_AIM OF THE EXERCISE_
Report each line of the data that includes the word "lists".

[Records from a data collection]
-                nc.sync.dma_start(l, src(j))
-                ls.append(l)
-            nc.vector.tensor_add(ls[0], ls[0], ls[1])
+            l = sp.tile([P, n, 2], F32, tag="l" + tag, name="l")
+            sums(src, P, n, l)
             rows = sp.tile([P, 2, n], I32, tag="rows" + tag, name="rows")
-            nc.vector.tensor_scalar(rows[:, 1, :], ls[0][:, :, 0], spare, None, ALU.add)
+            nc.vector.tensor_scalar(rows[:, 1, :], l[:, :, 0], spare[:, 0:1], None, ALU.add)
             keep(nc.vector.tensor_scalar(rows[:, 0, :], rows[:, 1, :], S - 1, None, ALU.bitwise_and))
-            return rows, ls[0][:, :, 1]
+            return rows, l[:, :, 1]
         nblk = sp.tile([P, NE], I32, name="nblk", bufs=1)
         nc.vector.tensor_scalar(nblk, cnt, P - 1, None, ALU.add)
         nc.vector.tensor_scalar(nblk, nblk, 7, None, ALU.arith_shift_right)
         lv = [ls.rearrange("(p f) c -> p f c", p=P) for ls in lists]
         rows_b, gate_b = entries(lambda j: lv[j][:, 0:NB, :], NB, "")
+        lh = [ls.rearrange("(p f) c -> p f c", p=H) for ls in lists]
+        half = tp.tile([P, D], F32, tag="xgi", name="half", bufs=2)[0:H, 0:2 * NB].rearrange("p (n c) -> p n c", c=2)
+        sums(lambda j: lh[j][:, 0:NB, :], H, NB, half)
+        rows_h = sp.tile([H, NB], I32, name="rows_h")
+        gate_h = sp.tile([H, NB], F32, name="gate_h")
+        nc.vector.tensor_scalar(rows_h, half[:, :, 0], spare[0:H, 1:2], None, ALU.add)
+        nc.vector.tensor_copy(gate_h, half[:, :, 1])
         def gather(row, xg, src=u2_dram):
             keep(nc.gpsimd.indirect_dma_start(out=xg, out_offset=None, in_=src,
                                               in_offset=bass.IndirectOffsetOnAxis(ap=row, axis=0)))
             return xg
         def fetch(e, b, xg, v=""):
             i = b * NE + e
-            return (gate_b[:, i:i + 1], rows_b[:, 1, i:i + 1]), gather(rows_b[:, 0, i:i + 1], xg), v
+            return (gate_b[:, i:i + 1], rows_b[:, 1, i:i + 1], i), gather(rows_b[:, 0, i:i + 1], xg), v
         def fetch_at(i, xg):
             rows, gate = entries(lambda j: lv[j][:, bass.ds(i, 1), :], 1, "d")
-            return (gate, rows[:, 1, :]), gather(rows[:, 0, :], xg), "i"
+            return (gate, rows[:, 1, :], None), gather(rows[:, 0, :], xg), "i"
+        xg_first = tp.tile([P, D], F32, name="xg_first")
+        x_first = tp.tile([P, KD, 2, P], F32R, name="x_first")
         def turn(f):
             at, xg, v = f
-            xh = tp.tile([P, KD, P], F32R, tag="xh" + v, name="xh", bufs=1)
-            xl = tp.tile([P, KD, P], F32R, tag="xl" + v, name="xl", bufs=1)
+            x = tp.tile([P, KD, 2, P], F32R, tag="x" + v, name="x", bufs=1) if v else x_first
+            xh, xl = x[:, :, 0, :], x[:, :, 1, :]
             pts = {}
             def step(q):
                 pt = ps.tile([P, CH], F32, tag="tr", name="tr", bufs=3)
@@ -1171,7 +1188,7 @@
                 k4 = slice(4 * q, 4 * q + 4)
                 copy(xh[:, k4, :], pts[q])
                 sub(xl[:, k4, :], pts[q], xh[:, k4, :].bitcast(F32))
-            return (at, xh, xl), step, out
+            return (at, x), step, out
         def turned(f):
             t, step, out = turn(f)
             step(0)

_EXERCISE ANSWER_
         lv = [ls.rearrange("(p f) c -> p f c", p=P) for ls in lists]
+        lh = [ls.rearrange("(p f) c -> p f c", p=H) for ls in lists]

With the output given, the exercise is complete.